Stored dataset items:
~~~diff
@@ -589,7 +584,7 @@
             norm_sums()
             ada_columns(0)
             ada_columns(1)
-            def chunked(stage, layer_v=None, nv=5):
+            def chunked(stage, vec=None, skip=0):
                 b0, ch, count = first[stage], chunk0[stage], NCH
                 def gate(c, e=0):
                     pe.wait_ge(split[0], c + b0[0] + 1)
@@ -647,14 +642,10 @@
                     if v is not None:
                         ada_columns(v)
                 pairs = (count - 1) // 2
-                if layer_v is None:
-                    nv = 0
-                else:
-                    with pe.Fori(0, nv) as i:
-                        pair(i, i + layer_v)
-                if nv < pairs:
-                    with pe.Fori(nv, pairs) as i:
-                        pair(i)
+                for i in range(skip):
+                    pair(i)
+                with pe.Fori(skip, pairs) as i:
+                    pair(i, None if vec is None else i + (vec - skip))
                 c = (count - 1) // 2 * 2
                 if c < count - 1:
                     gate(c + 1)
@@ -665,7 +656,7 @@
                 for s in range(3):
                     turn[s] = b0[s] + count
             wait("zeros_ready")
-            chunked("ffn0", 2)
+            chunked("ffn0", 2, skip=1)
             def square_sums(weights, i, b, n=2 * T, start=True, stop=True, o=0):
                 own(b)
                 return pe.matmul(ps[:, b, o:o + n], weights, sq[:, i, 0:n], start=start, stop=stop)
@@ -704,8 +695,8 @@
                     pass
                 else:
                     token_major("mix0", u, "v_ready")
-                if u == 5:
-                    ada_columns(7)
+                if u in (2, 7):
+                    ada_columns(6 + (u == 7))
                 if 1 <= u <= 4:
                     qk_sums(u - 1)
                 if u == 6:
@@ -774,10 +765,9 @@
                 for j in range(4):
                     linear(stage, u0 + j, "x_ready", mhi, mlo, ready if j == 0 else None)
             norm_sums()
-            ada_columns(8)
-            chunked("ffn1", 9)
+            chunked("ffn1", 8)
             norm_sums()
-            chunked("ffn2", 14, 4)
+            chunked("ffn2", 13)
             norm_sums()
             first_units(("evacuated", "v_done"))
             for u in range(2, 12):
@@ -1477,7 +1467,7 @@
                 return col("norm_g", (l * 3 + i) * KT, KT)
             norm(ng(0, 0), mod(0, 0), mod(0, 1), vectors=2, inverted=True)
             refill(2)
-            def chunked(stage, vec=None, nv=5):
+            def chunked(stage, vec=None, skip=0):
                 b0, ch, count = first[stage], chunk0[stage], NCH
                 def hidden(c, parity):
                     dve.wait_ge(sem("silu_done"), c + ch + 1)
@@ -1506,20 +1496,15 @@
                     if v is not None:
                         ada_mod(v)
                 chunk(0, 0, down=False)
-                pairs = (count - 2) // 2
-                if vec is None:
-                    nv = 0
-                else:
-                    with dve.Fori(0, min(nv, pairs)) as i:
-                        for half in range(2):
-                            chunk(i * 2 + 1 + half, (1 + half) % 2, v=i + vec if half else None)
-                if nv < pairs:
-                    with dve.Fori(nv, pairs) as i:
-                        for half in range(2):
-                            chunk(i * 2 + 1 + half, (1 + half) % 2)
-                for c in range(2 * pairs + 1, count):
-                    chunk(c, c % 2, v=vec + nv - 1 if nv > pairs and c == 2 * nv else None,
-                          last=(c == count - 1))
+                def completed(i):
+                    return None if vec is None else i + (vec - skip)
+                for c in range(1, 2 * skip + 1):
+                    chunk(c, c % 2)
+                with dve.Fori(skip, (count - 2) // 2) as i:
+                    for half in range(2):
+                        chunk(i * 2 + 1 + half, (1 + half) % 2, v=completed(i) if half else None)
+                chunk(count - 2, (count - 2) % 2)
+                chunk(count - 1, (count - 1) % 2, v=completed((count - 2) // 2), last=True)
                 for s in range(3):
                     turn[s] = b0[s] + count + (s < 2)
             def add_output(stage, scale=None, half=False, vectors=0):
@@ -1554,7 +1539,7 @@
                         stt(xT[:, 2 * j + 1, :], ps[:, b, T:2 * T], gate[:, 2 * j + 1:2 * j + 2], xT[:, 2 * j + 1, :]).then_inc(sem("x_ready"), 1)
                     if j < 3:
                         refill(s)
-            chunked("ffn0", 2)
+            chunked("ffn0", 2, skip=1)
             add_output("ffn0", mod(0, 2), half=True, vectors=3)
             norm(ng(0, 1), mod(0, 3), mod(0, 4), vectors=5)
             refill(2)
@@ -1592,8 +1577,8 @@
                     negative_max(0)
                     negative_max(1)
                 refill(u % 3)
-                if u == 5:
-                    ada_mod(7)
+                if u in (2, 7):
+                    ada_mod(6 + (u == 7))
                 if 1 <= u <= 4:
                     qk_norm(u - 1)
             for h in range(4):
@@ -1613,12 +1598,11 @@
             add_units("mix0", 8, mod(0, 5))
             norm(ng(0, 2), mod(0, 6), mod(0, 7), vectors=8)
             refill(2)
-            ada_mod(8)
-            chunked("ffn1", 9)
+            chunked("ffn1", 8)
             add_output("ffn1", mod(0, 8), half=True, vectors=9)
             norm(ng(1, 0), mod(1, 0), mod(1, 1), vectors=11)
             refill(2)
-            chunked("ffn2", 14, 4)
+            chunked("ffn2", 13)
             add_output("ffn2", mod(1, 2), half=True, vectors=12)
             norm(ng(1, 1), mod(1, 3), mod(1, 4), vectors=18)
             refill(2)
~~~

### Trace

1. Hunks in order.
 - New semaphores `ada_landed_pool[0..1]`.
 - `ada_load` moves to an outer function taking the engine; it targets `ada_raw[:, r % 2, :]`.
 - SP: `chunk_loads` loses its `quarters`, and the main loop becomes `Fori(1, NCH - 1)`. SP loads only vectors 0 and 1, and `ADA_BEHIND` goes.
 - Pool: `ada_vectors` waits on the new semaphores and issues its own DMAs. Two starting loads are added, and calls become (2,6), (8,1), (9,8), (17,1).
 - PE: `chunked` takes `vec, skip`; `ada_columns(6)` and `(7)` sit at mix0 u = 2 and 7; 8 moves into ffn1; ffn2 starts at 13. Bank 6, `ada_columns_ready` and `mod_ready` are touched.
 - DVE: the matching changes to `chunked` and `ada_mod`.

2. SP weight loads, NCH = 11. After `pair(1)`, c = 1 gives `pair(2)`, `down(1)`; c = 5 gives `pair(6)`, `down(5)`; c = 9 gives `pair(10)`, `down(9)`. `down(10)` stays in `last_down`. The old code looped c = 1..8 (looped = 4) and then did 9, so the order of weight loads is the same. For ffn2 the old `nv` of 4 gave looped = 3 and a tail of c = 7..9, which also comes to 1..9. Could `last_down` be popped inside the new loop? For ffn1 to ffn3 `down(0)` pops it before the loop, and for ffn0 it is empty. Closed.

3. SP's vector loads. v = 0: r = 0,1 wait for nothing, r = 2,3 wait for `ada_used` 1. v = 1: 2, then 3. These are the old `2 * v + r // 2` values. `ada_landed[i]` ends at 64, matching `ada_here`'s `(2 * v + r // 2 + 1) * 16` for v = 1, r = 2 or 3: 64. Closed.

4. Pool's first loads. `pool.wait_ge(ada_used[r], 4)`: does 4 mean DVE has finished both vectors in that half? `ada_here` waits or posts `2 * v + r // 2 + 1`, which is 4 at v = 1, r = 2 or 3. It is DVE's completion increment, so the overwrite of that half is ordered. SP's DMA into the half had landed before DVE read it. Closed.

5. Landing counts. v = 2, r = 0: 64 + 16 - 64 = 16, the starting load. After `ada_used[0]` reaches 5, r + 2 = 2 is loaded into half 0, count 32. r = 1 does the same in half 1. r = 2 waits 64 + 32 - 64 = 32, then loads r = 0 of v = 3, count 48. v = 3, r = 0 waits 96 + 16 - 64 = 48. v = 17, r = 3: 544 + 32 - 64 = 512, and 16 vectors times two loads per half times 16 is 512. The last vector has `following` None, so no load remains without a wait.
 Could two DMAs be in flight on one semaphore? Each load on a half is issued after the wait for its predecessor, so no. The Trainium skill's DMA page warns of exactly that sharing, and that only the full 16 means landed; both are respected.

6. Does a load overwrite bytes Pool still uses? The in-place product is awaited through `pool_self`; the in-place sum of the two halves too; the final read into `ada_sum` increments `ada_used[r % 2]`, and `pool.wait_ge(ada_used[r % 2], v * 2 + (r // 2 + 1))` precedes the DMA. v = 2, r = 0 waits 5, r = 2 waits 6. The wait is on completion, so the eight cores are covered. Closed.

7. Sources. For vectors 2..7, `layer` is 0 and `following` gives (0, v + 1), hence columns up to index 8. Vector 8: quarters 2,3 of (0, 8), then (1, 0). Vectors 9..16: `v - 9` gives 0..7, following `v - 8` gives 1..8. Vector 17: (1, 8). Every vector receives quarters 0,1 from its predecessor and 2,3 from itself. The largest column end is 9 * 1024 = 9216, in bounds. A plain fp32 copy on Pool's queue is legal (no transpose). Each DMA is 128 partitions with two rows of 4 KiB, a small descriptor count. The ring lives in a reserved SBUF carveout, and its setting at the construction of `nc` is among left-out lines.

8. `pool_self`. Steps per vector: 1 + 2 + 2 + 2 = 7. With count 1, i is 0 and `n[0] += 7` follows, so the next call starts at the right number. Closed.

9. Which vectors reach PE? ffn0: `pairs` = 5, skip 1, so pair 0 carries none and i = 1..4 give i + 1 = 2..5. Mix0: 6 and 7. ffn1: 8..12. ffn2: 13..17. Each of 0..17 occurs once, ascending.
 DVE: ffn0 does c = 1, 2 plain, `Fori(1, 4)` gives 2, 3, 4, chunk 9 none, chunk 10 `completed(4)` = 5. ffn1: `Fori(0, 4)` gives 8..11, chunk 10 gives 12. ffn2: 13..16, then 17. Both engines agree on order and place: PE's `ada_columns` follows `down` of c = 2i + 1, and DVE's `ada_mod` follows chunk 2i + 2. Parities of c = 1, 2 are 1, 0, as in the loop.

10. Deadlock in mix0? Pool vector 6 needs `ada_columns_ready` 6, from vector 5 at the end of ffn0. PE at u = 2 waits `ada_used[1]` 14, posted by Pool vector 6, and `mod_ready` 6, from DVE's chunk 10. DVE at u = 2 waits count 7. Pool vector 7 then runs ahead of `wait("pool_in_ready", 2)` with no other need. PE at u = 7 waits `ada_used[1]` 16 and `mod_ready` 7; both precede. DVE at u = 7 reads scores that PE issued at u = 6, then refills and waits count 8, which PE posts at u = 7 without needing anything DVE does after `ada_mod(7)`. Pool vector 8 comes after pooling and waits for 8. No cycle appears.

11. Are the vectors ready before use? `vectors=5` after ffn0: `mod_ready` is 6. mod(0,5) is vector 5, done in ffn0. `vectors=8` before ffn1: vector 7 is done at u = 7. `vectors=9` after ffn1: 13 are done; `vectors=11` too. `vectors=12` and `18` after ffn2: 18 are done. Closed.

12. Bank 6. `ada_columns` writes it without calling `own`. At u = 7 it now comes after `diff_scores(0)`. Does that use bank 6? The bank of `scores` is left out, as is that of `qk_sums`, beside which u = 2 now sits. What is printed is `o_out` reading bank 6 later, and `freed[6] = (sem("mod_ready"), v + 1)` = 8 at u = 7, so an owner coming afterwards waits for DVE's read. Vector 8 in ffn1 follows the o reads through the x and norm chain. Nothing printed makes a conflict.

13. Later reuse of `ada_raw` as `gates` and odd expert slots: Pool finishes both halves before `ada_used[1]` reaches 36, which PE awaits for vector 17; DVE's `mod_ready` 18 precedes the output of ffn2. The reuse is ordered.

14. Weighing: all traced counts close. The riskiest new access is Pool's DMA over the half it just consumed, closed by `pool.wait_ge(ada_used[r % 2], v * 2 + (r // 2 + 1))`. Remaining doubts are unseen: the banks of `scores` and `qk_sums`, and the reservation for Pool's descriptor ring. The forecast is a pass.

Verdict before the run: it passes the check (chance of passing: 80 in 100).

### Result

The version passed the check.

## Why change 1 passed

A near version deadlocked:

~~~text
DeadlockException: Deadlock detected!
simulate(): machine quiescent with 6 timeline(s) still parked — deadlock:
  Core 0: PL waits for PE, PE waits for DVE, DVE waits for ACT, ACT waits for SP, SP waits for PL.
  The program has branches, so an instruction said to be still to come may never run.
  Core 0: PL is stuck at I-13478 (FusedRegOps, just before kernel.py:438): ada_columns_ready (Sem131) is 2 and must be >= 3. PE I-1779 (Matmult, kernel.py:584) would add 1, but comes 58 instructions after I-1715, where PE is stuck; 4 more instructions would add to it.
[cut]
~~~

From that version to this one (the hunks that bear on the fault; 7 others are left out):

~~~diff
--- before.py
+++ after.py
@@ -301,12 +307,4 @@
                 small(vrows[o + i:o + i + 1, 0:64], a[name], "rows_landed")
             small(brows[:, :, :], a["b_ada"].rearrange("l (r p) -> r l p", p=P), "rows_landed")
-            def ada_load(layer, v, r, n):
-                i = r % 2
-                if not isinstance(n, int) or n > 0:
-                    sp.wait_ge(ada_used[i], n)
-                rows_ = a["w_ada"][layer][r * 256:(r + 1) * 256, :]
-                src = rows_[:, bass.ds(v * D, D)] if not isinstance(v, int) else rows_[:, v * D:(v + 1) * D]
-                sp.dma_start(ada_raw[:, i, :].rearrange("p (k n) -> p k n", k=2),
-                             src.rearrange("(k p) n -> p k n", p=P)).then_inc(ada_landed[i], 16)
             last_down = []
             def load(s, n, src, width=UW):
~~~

What is expected: Copy out the lines above that hold the string "moves".

Written answer:
 - `ada_load` moves to an outer function taking the engine; it targets `ada_raw[:, r % 2, :]`.
 - PE: `chunked` takes `vec, skip`; `ada_columns(6)` and `(7)` sit at mix0 u = 2 and 7; 8 moves into ffn1; ffn2 starts at 13. Bank 6, `ada_columns_ready` and `mod_ready` are touched.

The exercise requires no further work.